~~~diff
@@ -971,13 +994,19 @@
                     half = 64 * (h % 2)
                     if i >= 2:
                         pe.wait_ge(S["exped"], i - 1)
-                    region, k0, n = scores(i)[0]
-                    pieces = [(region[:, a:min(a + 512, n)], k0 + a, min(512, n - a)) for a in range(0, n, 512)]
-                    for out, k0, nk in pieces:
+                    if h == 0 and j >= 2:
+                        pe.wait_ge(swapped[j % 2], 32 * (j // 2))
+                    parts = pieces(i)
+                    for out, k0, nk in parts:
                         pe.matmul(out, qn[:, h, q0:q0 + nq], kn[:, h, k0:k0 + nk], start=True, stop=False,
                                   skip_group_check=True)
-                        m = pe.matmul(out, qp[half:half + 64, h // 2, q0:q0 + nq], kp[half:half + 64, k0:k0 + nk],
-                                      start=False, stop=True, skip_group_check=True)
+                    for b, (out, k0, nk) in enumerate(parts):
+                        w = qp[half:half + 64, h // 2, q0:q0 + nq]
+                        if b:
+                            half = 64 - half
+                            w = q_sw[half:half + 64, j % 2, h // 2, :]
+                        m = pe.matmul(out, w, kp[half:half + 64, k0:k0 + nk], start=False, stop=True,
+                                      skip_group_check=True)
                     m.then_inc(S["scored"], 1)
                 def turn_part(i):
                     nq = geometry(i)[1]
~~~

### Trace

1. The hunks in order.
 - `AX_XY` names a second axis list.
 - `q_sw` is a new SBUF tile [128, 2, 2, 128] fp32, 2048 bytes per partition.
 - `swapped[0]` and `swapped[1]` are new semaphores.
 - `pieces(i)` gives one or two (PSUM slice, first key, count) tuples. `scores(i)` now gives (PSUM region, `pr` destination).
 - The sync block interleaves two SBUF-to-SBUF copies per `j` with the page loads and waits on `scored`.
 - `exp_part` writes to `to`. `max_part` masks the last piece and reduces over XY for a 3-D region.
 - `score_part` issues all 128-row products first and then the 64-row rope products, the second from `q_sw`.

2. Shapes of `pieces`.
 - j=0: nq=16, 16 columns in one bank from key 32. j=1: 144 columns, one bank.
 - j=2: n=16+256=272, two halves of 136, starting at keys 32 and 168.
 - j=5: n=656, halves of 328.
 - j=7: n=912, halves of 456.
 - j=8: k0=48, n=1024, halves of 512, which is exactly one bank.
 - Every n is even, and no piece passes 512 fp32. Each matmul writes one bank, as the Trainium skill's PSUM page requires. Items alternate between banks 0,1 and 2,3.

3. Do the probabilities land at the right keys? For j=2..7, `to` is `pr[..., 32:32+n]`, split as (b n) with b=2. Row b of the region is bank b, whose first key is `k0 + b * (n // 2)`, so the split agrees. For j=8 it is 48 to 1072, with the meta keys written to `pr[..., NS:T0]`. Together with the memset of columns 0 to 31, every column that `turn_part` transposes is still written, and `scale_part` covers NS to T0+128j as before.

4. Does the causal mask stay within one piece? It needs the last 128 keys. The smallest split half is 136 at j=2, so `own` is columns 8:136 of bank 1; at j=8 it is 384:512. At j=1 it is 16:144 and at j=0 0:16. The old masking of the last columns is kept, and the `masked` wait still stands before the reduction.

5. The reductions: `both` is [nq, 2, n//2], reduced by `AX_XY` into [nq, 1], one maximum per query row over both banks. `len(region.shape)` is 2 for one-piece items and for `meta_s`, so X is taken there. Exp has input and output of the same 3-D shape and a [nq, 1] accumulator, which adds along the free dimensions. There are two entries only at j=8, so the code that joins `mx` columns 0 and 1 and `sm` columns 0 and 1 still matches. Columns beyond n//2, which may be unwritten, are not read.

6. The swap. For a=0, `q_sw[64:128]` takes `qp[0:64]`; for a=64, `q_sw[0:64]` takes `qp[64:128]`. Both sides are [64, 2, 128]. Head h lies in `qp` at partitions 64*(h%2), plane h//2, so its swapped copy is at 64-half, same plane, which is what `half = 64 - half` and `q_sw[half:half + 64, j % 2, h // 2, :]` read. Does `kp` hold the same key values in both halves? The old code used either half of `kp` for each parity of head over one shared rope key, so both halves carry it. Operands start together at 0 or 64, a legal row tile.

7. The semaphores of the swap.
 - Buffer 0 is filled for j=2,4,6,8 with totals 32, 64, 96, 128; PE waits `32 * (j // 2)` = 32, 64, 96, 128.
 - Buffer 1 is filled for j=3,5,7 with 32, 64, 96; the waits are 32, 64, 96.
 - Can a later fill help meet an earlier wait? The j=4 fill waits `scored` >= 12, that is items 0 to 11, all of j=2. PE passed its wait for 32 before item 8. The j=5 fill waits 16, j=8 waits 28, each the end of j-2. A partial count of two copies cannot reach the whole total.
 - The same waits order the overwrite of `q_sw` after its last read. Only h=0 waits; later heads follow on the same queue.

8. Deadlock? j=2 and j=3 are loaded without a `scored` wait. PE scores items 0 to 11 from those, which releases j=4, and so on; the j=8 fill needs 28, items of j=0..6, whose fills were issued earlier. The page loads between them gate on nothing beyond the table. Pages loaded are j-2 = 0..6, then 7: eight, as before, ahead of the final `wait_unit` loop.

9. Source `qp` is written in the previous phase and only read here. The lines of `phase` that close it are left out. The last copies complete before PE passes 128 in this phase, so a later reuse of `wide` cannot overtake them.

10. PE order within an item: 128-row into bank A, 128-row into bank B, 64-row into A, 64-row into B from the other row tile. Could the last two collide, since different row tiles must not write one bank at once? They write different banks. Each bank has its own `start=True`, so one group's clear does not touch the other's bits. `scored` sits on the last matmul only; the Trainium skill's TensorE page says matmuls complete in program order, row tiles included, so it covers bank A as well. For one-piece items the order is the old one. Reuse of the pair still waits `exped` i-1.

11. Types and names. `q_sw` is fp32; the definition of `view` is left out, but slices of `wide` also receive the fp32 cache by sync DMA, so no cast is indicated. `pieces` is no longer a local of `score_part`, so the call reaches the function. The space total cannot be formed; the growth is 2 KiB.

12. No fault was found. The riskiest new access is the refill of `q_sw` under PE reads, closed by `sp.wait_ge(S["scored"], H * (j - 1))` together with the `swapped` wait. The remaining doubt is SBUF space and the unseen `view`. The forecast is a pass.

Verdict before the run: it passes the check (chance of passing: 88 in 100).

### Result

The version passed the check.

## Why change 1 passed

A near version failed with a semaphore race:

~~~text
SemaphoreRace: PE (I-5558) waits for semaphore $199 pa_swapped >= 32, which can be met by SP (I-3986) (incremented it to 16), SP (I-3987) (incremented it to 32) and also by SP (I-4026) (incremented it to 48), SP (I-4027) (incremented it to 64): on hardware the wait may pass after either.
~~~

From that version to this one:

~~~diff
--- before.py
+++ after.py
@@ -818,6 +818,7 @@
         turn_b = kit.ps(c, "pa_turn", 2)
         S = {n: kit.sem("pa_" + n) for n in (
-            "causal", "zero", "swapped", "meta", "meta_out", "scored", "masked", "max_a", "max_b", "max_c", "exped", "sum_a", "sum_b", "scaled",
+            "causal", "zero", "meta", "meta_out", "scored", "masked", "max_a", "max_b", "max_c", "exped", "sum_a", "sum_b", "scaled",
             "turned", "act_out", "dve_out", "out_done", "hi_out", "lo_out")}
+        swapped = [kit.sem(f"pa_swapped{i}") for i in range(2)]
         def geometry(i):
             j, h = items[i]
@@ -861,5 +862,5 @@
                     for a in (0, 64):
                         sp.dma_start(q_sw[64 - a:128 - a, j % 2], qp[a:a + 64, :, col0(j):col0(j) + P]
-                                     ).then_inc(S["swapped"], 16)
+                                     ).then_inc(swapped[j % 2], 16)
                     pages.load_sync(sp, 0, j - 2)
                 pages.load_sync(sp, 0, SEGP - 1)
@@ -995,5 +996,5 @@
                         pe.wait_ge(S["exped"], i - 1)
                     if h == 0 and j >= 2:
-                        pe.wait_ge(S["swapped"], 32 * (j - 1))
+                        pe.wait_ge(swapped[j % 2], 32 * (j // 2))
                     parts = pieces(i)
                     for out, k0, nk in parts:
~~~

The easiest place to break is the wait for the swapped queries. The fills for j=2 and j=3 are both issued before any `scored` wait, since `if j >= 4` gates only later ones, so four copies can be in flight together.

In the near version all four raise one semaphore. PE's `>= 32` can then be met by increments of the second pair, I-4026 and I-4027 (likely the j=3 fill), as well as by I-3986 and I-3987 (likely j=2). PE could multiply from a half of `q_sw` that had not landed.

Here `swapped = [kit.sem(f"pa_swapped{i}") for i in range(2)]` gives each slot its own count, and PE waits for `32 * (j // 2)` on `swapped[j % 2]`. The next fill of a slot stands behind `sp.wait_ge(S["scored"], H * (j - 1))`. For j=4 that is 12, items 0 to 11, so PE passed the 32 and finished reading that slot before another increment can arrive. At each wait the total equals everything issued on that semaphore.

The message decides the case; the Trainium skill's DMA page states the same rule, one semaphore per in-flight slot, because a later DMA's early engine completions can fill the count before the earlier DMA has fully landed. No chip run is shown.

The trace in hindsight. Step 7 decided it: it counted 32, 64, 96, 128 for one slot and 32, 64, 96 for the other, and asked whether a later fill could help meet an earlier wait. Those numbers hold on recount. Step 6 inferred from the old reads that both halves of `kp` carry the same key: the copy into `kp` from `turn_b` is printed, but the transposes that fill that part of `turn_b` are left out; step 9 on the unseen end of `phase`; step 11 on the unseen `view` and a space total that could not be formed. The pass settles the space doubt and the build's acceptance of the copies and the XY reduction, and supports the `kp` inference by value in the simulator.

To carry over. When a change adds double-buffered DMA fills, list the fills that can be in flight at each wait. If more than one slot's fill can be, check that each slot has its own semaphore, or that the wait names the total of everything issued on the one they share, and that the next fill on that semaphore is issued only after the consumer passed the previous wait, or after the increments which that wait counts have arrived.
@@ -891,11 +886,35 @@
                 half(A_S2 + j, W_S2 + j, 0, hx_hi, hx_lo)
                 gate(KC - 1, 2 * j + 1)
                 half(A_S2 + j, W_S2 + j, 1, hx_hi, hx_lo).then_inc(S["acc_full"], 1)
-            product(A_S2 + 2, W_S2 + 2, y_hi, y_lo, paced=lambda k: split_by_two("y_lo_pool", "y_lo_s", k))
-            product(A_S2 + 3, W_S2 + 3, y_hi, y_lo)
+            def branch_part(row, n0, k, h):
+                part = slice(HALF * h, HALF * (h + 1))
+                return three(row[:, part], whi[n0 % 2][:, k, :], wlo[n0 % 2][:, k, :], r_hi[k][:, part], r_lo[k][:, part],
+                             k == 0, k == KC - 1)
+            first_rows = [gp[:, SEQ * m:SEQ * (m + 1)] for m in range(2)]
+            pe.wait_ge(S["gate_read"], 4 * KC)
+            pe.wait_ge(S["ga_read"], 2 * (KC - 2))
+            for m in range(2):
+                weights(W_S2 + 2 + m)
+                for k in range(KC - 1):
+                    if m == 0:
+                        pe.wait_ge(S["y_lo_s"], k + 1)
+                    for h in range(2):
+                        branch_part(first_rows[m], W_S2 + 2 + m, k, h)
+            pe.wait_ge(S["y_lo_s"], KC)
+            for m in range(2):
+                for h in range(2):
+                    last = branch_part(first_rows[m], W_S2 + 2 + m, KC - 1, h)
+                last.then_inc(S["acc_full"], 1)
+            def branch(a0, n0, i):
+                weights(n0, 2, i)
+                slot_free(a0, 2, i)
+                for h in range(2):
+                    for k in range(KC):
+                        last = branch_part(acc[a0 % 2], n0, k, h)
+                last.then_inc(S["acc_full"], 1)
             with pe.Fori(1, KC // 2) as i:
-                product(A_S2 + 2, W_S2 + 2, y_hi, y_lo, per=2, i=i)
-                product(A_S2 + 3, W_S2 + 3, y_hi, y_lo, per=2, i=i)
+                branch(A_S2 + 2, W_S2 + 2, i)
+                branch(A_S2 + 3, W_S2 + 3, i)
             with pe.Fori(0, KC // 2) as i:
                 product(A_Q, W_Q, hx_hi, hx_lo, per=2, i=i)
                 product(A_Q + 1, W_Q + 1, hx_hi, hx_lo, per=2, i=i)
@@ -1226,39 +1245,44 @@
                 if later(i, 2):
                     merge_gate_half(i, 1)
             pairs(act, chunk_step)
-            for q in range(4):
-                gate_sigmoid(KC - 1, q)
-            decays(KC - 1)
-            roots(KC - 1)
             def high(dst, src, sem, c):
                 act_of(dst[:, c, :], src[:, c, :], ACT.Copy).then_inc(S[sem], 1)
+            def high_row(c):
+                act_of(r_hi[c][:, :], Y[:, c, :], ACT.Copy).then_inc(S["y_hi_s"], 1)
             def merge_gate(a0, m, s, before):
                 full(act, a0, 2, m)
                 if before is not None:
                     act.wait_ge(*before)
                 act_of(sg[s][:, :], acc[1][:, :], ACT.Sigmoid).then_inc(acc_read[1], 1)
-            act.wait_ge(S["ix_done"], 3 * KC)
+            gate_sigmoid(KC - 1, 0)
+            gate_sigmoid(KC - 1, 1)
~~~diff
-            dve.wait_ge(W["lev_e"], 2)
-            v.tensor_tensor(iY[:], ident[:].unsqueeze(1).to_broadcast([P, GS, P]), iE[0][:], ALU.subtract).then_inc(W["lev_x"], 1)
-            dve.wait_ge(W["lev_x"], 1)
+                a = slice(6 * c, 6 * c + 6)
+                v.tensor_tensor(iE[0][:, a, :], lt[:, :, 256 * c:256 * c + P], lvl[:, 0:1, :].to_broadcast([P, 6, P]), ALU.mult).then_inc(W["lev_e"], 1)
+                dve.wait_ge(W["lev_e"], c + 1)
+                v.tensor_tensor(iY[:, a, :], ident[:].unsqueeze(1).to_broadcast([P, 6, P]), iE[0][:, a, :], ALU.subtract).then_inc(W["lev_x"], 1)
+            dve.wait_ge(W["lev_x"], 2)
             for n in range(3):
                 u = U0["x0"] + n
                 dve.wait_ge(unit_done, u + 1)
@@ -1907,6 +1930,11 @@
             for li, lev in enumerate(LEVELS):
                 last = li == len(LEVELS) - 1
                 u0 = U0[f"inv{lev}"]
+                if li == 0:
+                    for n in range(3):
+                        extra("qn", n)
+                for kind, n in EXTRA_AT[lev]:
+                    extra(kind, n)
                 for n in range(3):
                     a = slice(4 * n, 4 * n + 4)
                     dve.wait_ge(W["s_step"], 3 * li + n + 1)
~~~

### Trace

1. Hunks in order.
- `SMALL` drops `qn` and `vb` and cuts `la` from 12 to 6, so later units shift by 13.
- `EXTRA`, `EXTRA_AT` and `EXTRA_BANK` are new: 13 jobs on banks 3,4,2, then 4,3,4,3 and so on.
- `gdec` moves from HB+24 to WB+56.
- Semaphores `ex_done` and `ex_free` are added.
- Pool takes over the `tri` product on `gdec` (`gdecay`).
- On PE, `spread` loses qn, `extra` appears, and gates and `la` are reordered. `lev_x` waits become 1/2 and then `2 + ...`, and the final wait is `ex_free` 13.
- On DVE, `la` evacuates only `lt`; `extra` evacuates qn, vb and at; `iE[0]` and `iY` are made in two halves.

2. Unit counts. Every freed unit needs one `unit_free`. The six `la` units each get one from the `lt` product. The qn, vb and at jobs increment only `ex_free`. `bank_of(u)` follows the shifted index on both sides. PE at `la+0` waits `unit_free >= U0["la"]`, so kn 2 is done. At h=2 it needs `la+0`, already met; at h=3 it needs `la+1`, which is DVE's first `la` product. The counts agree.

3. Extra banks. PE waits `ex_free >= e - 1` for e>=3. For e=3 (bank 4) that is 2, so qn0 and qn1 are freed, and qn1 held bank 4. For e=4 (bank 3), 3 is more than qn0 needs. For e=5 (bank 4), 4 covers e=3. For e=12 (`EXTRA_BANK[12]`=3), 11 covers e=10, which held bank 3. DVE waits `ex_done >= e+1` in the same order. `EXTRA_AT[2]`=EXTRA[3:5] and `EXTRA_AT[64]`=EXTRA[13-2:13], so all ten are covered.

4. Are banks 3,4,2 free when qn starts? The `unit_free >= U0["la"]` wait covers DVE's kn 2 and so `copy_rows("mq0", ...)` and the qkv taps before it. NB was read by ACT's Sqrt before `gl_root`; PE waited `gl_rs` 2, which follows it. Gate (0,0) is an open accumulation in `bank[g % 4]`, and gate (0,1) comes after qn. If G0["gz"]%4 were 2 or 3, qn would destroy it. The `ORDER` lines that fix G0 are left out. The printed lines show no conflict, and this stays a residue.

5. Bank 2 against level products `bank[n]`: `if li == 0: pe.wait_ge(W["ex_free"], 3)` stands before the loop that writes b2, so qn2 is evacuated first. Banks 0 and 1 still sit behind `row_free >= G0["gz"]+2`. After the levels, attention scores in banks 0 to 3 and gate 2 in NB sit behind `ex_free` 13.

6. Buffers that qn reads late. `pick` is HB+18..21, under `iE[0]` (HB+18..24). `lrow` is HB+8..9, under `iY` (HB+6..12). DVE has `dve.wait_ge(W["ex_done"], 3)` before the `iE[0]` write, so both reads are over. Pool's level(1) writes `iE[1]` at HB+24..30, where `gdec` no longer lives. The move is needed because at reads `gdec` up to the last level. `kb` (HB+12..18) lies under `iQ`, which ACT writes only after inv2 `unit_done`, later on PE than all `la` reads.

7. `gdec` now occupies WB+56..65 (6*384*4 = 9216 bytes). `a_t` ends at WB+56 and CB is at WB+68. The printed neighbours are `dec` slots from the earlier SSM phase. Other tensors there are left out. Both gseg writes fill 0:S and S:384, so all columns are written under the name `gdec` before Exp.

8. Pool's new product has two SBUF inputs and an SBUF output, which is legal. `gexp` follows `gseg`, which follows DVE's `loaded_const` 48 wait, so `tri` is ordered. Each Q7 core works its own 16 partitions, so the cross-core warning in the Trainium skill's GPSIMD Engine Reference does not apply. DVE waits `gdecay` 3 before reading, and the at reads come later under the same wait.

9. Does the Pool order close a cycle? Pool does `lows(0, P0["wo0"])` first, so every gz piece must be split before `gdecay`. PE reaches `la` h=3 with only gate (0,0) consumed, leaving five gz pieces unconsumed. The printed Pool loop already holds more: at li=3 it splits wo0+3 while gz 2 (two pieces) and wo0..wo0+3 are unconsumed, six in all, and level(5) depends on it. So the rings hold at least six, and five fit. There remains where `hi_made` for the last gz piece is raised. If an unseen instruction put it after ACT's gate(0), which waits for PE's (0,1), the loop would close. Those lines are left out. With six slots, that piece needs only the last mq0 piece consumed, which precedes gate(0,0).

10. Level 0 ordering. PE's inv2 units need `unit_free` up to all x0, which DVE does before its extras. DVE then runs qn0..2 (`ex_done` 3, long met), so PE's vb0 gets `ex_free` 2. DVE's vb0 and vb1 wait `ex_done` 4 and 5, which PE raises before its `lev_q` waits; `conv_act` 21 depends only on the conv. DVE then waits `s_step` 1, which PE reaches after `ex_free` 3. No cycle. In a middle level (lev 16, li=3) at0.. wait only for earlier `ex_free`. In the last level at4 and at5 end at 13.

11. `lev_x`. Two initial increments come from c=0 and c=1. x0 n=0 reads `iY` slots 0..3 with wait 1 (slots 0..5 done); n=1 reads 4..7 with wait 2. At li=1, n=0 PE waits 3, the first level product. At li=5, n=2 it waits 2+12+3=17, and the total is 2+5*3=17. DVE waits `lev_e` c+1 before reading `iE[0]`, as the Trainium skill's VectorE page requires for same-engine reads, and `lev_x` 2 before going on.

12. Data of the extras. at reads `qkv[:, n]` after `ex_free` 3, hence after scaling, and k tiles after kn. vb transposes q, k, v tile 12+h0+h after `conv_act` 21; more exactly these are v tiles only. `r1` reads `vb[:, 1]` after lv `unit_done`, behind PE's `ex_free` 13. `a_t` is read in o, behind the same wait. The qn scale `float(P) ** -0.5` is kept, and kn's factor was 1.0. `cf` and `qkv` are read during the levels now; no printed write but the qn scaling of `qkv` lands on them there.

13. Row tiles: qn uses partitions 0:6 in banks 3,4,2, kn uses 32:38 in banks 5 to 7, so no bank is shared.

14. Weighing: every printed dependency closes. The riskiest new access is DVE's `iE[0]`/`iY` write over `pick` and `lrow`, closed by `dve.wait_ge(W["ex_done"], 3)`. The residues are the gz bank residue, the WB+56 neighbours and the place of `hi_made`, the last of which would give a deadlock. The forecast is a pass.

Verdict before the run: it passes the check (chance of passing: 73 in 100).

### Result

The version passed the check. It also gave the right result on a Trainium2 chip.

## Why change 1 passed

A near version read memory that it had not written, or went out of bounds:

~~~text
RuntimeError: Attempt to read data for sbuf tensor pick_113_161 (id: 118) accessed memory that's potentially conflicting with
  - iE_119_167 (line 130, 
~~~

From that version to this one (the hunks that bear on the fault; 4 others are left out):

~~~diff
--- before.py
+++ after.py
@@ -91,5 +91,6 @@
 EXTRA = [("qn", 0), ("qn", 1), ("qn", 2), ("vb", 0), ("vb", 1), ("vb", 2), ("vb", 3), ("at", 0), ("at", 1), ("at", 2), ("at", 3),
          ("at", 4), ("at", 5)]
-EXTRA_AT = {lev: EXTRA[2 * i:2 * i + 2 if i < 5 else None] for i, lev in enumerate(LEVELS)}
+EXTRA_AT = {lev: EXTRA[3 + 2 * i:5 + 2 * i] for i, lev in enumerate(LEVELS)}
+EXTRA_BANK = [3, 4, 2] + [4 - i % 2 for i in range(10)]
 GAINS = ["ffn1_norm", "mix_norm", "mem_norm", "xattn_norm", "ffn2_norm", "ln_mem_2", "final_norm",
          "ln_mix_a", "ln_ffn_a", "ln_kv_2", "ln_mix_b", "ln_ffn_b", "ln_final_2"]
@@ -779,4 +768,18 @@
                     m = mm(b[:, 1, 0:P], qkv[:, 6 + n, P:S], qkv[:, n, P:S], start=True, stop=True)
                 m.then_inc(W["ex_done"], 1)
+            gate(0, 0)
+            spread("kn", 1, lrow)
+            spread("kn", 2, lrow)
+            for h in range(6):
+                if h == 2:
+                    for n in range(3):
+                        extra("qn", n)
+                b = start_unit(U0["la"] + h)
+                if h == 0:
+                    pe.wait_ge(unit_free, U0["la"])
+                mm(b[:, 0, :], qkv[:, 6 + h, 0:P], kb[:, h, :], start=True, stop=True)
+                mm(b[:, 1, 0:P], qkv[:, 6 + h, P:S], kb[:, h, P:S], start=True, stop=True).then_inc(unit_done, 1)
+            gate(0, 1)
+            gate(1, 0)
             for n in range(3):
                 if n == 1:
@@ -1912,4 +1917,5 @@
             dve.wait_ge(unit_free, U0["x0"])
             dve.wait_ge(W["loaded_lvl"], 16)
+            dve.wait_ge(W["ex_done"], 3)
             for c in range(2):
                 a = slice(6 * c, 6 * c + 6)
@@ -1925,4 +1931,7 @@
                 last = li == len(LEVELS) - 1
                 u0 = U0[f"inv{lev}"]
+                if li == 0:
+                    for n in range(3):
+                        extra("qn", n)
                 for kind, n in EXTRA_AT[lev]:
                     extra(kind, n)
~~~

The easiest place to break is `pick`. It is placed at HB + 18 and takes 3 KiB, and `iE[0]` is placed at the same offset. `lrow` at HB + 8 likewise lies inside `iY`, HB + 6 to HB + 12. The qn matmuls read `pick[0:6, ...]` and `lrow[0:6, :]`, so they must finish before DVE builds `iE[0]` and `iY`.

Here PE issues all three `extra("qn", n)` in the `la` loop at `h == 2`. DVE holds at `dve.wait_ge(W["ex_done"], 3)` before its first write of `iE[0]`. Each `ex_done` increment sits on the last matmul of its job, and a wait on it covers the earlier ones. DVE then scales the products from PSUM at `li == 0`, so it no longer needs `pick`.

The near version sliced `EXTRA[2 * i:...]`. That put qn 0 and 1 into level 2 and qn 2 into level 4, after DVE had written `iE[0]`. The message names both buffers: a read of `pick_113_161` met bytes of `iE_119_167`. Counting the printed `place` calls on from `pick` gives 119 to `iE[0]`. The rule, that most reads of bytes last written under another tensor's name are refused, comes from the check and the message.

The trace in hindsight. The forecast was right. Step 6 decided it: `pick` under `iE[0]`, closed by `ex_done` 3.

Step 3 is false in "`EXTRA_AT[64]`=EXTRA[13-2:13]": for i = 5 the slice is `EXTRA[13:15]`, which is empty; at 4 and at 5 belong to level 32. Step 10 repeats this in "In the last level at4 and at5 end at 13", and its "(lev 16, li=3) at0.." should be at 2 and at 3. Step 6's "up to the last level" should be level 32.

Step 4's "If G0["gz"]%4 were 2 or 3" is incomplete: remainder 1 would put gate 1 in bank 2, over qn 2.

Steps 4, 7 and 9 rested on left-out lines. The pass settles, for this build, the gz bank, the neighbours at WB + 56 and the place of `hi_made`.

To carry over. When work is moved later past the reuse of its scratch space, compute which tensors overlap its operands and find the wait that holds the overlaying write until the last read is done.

» **Work instruction**: Look above for the line holding "- Buffer 0 is" and the line holding "- Buffer 1 is". Retype both, and every line between them, word for word and nothing else.

» **Task answer**:
 - Buffer 0 is filled for j=2,4,6,8 with totals 32, 64, 96, 128; PE waits `32 * (j // 2)` = 32, 64, 96, 128.
 - Buffer 1 is filled for j=3,5,7 with 32, 64, 96; the waits are 32, 64, 96.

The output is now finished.